Please look for the string "BATCH" below and report every line in which it occurs.

* Records supplied:
<<<<
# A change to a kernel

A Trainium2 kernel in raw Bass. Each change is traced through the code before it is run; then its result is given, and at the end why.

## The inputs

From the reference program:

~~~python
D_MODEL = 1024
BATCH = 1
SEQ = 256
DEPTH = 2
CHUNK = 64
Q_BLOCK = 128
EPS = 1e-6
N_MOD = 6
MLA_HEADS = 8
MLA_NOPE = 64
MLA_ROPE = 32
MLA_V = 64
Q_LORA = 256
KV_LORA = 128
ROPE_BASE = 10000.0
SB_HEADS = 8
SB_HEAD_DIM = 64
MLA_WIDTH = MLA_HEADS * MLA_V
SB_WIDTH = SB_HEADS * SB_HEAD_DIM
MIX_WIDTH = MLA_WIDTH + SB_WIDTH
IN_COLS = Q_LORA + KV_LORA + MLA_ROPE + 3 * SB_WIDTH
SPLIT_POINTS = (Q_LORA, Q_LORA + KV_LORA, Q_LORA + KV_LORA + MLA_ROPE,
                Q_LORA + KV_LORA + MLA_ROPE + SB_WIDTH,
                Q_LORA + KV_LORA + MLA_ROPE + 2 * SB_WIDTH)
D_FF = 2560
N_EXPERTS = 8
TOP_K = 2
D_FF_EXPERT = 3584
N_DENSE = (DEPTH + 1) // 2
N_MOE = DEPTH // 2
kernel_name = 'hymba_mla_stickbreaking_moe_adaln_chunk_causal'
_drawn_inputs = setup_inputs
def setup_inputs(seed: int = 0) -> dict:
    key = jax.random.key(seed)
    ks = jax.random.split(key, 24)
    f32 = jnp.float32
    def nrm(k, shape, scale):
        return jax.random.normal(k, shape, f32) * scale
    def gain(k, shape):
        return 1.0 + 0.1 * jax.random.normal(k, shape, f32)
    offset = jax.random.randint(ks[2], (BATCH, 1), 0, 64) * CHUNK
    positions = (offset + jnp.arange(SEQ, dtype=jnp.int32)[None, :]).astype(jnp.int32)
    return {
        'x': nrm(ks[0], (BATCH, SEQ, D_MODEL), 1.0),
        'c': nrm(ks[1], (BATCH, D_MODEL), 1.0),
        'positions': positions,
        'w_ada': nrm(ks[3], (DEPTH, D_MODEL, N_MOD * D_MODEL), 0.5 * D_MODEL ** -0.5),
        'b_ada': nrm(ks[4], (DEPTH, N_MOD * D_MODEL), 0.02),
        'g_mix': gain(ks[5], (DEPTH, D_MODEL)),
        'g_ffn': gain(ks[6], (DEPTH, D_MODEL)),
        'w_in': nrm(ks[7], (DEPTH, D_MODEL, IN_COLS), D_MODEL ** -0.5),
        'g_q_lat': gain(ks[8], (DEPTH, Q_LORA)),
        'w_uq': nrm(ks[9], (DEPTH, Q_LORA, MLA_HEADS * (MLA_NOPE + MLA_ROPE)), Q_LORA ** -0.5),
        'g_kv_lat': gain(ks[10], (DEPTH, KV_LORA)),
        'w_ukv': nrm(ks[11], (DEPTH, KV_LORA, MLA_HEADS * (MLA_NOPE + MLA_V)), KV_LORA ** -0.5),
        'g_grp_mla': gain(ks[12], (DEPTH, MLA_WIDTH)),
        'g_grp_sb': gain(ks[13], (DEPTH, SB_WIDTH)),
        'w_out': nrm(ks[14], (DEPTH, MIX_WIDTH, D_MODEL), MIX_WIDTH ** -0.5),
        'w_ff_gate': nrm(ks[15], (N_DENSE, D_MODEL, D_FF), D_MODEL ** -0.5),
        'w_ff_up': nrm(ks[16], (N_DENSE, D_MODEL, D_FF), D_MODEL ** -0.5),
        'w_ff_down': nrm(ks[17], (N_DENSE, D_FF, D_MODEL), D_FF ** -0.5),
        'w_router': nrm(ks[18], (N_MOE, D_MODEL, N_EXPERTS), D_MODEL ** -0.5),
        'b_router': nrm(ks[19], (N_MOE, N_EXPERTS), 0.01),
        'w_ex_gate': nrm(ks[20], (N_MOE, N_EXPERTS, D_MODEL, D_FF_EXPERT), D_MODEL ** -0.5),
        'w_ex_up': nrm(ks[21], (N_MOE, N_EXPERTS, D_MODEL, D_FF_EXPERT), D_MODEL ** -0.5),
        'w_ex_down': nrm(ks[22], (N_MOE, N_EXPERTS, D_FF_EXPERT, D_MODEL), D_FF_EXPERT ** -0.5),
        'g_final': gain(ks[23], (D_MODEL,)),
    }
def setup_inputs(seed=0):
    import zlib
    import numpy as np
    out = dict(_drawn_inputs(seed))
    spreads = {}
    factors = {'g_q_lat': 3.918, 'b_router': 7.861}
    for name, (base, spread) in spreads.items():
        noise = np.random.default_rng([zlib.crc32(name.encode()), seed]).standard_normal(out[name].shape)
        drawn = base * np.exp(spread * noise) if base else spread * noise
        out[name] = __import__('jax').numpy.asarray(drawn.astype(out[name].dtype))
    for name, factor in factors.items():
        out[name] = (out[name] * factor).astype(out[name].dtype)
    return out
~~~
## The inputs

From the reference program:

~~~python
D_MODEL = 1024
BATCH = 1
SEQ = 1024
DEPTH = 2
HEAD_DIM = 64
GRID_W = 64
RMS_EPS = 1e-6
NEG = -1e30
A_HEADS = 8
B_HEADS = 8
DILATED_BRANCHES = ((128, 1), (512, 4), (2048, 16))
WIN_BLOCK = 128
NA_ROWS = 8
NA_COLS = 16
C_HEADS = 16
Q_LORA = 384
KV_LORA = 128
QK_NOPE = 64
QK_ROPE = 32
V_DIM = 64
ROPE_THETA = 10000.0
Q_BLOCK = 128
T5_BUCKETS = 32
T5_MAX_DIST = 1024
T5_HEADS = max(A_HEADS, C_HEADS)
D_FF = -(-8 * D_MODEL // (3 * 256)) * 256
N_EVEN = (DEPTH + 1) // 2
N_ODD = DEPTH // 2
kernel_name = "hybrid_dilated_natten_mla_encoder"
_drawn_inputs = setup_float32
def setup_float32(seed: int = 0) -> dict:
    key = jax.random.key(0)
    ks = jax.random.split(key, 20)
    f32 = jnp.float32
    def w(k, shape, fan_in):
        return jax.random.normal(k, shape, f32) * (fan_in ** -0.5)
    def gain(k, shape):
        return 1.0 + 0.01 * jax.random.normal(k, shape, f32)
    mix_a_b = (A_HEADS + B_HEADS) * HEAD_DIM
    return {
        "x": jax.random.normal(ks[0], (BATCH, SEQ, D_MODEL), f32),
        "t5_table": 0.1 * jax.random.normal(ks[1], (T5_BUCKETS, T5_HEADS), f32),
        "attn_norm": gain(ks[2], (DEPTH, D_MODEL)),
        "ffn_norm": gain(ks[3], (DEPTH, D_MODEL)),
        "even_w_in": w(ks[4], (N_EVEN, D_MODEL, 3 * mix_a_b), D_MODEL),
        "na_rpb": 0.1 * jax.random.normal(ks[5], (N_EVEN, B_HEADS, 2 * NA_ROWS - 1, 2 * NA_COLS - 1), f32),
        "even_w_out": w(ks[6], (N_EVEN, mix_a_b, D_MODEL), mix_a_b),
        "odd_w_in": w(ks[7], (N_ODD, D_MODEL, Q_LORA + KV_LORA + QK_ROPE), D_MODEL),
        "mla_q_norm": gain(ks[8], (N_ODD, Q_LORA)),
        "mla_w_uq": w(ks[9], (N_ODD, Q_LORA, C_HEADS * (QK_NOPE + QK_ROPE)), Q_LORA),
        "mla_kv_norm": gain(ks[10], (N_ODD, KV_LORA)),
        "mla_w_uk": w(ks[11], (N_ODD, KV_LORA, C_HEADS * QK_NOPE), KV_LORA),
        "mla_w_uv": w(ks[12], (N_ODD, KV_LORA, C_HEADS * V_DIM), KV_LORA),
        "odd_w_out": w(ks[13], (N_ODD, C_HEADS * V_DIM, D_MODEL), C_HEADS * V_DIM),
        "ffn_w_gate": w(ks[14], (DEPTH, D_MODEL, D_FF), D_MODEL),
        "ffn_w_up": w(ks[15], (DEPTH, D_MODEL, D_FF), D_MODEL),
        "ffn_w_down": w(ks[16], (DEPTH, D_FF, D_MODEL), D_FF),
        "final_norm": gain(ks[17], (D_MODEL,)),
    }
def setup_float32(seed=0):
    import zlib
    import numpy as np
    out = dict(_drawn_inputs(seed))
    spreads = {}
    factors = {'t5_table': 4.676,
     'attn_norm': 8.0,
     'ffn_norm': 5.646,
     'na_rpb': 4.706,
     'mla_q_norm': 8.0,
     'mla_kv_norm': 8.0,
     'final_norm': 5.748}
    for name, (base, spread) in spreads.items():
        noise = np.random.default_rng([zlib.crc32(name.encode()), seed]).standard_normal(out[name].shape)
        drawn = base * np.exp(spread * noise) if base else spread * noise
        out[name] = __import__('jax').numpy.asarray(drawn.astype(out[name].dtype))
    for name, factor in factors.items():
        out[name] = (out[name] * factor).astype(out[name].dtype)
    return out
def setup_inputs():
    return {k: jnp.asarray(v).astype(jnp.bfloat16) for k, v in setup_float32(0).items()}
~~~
>>>>
* Answer for this exercise:
BATCH = 1
    offset = jax.random.randint(ks[2], (BATCH, 1), 0, 64) * CHUNK
        'x': nrm(ks[0], (BATCH, SEQ, D_MODEL), 1.0),
        'c': nrm(ks[1], (BATCH, D_MODEL), 1.0),
BATCH = 1
        "x": jax.random.normal(ks[0], (BATCH, SEQ, D_MODEL), f32),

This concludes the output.